(PROVIDED DATA):

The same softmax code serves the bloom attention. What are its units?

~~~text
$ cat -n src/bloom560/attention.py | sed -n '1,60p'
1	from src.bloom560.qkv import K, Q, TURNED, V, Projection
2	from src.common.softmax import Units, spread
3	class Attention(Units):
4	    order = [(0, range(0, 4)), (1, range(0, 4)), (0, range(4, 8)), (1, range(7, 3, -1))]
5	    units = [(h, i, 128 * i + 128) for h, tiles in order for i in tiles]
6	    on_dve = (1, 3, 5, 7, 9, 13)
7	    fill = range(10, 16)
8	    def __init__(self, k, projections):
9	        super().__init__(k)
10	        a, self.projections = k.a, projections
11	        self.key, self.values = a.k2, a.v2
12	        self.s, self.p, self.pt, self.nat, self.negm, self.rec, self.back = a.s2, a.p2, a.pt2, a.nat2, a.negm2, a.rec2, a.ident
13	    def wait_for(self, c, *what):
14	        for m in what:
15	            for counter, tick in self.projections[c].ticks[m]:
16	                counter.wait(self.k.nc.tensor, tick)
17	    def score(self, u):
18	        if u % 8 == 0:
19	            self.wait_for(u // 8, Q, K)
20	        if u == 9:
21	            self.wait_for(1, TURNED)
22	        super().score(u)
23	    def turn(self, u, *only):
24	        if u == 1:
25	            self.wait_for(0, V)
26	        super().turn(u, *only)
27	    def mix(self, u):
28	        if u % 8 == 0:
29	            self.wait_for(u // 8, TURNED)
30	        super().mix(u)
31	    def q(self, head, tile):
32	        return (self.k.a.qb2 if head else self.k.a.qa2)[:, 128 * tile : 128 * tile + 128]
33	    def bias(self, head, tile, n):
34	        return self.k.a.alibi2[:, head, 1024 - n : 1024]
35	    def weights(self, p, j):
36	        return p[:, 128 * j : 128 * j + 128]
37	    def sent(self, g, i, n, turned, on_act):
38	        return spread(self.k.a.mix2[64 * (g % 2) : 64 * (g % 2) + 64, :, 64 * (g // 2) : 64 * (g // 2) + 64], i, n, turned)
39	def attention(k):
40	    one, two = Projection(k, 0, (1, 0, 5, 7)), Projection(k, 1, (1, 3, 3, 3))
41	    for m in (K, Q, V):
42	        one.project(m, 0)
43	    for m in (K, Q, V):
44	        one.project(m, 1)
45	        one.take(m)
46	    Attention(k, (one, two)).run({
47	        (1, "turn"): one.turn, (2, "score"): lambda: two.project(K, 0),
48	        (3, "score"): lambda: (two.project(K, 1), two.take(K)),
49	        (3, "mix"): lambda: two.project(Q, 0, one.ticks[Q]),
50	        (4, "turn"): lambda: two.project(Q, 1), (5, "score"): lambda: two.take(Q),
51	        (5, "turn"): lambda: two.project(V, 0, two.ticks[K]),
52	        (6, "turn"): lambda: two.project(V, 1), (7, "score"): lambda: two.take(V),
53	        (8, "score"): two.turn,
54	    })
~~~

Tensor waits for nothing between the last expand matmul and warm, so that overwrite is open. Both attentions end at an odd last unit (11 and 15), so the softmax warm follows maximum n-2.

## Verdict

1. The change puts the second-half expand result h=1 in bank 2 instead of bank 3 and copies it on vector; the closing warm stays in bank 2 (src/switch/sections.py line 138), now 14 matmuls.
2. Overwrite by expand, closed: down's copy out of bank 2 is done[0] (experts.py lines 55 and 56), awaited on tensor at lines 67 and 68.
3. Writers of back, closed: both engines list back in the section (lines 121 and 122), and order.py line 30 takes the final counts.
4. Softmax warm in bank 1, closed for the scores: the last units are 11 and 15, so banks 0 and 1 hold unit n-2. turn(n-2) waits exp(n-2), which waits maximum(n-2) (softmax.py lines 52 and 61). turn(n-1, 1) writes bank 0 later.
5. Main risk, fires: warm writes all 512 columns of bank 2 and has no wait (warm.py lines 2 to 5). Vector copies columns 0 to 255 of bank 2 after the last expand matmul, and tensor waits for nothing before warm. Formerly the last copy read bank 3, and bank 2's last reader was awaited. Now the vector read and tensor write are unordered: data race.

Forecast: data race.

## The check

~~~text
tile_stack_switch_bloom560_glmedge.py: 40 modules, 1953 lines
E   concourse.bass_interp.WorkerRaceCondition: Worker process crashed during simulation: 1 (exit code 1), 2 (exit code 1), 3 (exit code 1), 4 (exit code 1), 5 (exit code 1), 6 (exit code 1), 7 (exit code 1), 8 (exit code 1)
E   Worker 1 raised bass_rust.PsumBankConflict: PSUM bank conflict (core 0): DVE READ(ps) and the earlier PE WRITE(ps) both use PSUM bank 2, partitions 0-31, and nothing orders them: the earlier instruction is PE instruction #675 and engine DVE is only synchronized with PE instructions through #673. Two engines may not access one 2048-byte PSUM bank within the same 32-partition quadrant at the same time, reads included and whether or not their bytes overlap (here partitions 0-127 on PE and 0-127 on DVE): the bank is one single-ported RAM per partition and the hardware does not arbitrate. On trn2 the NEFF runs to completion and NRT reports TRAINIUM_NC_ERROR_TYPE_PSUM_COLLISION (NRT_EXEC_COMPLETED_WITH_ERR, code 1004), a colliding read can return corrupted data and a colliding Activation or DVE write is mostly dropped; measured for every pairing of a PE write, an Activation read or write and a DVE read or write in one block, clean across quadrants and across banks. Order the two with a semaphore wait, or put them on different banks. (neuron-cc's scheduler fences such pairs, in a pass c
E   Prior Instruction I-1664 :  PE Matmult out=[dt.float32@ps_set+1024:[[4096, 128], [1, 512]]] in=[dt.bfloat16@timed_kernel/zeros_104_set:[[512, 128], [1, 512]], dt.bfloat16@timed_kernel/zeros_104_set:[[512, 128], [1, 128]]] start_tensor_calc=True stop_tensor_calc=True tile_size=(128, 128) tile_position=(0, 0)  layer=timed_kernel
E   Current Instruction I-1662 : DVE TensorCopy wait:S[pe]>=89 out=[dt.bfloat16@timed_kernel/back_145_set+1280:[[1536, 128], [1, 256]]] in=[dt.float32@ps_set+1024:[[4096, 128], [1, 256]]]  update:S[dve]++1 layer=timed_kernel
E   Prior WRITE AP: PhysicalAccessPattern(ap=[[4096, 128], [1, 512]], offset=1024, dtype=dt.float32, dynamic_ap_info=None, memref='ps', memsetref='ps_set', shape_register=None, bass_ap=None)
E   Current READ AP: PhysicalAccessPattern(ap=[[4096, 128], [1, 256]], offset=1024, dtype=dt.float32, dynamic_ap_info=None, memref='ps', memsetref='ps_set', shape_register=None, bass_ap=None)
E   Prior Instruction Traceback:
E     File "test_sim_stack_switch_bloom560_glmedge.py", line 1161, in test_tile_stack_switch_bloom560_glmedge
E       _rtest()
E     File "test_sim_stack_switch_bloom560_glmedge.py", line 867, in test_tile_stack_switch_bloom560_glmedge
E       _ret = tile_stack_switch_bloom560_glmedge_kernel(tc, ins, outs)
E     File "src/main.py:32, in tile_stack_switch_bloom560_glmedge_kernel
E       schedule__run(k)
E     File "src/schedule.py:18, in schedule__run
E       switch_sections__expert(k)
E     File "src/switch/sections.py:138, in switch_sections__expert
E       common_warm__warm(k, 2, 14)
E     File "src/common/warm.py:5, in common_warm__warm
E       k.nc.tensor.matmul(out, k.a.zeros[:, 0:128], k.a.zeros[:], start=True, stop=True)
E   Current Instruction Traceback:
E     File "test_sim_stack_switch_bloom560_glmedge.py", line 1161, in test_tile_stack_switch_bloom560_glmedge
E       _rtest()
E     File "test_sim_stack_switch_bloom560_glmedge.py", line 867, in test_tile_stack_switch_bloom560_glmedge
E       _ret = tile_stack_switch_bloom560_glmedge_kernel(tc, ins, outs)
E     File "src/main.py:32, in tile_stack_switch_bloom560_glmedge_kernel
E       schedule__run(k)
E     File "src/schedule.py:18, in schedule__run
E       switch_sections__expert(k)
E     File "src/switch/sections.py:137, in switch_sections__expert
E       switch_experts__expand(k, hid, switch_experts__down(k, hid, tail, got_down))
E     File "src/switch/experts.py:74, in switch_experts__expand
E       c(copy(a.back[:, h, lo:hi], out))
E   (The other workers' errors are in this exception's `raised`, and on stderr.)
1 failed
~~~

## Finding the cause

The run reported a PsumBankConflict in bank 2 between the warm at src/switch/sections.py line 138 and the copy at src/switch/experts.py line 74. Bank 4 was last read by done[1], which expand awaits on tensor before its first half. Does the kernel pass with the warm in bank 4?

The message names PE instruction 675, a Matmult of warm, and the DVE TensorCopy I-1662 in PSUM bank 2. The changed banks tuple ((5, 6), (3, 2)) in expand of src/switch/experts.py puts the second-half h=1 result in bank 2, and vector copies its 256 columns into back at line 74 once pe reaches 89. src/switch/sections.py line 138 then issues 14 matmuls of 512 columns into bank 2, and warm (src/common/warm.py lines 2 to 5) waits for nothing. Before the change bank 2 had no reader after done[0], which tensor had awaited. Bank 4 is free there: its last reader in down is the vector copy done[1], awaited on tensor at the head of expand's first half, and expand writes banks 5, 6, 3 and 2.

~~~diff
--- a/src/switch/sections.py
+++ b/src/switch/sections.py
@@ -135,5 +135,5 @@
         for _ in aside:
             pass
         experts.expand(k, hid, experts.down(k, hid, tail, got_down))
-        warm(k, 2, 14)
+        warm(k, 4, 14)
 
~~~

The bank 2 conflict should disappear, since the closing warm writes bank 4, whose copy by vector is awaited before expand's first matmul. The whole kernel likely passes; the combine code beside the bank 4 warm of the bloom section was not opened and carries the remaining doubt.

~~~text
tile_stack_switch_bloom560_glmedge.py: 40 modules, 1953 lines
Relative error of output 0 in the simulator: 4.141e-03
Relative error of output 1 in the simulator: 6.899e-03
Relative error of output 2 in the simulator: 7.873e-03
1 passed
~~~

(INSTRUCTIONS FOR THE TASK): Please copy only the lines between the first line of the entries and the line with "for counter, tick", keeping those two end lines as well, exactly as written.

(WRITTEN REPLY):
The same softmax code serves the bloom attention. What are its units?

~~~text
$ cat -n src/bloom560/attention.py | sed -n '1,60p'
1	from src.bloom560.qkv import K, Q, TURNED, V, Projection
2	from src.common.softmax import Units, spread
3	class Attention(Units):
4	    order = [(0, range(0, 4)), (1, range(0, 4)), (0, range(4, 8)), (1, range(7, 3, -1))]
5	    units = [(h, i, 128 * i + 128) for h, tiles in order for i in tiles]
6	    on_dve = (1, 3, 5, 7, 9, 13)
7	    fill = range(10, 16)
8	    def __init__(self, k, projections):
9	        super().__init__(k)
10	        a, self.projections = k.a, projections
11	        self.key, self.values = a.k2, a.v2
12	        self.s, self.p, self.pt, self.nat, self.negm, self.rec, self.back = a.s2, a.p2, a.pt2, a.nat2, a.negm2, a.rec2, a.ident
13	    def wait_for(self, c, *what):
14	        for m in what:
15	            for counter, tick in self.projections[c].ticks[m]:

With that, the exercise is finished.